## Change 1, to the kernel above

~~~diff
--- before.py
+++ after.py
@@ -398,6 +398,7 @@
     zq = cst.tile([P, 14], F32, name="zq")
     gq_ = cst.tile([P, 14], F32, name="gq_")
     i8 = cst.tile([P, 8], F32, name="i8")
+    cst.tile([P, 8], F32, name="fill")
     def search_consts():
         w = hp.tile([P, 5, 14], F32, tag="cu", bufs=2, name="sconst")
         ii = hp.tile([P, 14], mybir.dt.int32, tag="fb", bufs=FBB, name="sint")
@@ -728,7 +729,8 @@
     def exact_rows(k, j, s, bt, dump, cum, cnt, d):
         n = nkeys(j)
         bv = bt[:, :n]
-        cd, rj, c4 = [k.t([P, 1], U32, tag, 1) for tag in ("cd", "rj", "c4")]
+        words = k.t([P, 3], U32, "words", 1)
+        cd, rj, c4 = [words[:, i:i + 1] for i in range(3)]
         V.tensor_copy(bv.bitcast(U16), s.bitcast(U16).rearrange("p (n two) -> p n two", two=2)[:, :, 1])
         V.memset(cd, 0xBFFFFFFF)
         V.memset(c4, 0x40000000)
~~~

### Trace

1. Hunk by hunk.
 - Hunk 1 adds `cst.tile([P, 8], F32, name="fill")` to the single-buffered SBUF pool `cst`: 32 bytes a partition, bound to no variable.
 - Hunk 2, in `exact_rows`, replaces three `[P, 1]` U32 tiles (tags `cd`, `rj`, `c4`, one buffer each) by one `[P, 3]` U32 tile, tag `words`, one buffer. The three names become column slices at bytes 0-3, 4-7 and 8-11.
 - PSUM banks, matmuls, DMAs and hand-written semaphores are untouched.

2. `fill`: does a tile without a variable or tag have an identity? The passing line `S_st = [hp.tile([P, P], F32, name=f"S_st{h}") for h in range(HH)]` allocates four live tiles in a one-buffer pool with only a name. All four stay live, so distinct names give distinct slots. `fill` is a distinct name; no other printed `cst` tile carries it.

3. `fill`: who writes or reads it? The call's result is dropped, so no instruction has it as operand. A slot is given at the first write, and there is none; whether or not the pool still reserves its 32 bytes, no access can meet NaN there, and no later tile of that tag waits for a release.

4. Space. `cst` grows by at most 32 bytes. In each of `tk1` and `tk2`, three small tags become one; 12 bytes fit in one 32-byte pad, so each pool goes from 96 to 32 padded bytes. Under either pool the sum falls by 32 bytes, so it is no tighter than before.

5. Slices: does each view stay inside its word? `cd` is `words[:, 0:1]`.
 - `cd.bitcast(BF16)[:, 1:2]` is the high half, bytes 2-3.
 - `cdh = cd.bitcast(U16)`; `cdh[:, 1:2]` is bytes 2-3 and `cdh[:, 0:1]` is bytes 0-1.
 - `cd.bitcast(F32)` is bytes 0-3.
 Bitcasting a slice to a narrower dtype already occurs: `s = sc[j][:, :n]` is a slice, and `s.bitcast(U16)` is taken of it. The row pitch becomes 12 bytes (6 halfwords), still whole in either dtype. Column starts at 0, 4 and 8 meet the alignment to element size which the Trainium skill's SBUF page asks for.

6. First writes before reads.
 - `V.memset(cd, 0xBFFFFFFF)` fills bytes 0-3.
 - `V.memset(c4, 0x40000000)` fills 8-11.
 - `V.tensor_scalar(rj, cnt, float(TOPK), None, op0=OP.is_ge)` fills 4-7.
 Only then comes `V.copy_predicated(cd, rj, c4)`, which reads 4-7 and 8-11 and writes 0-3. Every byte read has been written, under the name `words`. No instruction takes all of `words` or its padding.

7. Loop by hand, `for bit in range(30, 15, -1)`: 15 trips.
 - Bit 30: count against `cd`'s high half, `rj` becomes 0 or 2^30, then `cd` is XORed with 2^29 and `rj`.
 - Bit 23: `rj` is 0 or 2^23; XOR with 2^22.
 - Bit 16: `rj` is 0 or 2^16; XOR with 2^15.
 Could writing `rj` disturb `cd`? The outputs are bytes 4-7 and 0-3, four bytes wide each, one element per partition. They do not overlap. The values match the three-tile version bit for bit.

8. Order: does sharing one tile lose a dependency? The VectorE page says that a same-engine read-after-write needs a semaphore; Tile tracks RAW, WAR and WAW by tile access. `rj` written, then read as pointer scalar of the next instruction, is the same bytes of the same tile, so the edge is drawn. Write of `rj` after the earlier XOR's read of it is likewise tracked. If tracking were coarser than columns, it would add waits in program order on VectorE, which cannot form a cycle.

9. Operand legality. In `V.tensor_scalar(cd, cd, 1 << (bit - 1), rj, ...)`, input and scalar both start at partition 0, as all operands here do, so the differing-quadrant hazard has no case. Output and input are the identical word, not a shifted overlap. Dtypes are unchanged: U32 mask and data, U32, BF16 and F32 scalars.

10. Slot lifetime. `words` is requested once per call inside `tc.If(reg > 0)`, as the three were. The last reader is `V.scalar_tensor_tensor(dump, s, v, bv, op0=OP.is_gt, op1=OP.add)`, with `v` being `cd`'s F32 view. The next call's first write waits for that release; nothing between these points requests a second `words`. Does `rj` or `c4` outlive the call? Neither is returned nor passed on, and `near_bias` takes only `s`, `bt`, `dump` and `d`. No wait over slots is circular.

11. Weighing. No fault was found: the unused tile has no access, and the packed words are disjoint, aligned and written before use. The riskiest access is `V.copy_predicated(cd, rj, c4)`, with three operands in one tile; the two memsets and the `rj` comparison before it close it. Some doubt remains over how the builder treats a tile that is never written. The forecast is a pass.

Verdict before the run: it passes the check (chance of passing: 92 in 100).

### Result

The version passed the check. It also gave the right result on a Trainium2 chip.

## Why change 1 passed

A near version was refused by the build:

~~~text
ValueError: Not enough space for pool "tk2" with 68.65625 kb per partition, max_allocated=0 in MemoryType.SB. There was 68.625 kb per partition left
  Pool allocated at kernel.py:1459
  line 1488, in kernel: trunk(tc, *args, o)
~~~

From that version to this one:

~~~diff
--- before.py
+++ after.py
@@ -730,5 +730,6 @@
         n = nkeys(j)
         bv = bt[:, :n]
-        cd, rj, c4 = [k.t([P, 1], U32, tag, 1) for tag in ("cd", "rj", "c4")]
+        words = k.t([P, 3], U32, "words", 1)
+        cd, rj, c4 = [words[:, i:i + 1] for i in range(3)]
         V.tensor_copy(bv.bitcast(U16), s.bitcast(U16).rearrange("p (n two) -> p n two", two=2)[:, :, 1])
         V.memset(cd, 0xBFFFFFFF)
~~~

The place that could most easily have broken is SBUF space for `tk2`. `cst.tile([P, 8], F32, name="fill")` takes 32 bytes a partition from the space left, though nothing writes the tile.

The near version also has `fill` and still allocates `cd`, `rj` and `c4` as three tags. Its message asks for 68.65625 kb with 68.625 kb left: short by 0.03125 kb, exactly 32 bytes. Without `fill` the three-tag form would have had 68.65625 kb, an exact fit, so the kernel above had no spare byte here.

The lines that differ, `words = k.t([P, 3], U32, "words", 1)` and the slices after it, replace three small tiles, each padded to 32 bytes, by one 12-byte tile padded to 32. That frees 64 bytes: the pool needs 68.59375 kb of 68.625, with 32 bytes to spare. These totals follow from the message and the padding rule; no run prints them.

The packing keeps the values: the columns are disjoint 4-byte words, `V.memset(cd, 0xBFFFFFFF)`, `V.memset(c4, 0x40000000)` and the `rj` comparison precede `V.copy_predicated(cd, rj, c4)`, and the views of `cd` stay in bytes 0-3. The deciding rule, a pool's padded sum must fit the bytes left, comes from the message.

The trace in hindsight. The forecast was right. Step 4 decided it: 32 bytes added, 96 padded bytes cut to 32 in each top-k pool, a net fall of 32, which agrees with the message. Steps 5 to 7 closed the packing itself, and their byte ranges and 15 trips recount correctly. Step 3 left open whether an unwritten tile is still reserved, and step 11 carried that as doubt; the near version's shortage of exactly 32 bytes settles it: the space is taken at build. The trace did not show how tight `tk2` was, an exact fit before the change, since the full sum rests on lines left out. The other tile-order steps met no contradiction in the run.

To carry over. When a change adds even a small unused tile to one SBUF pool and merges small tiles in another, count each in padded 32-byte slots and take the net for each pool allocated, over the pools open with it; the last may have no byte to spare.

## [TASK GOAL]
Using the entries above, extract exactly the span from the line with "8. Order: does" to the line with "10. Slot lifetime.", both lines included; leave out everything else.

## [SOLUTION TO THIS EXERCISE]
8. Order: does sharing one tile lose a dependency? The VectorE page says that a same-engine read-after-write needs a semaphore; Tile tracks RAW, WAR and WAW by tile access. `rj` written, then read as pointer scalar of the next instruction, is the same bytes of the same tile, so the edge is drawn. Write of `rj` after the earlier XOR's read of it is likewise tracked. If tracking were coarser than columns, it would add waits in program order on VectorE, which cannot form a cycle.

9. Operand legality. In `V.tensor_scalar(cd, cd, 1 << (bit - 1), rj, ...)`, input and scalar both start at partition 0, as all operands here do, so the differing-quadrant hazard has no case. Output and input are the identical word, not a shifted overlap. Dtypes are unchanged: U32 mask and data, U32, BF16 and F32 scalars.

10. Slot lifetime. `words` is requested once per call inside `tc.If(reg > 0)`, as the three were. The last reader is `V.scalar_tensor_tensor(dump, s, v, bv, op0=OP.is_gt, op1=OP.add)`, with `v` being `cd`'s F32 view. The next call's first write waits for that release; nothing between these points requests a second `words`. Does `rj` or `c4` outlive the call? Neither is returned nor passed on, and `near_bias` takes only `s`, `bt`, `dump` and `d`. No wait over slots is circular.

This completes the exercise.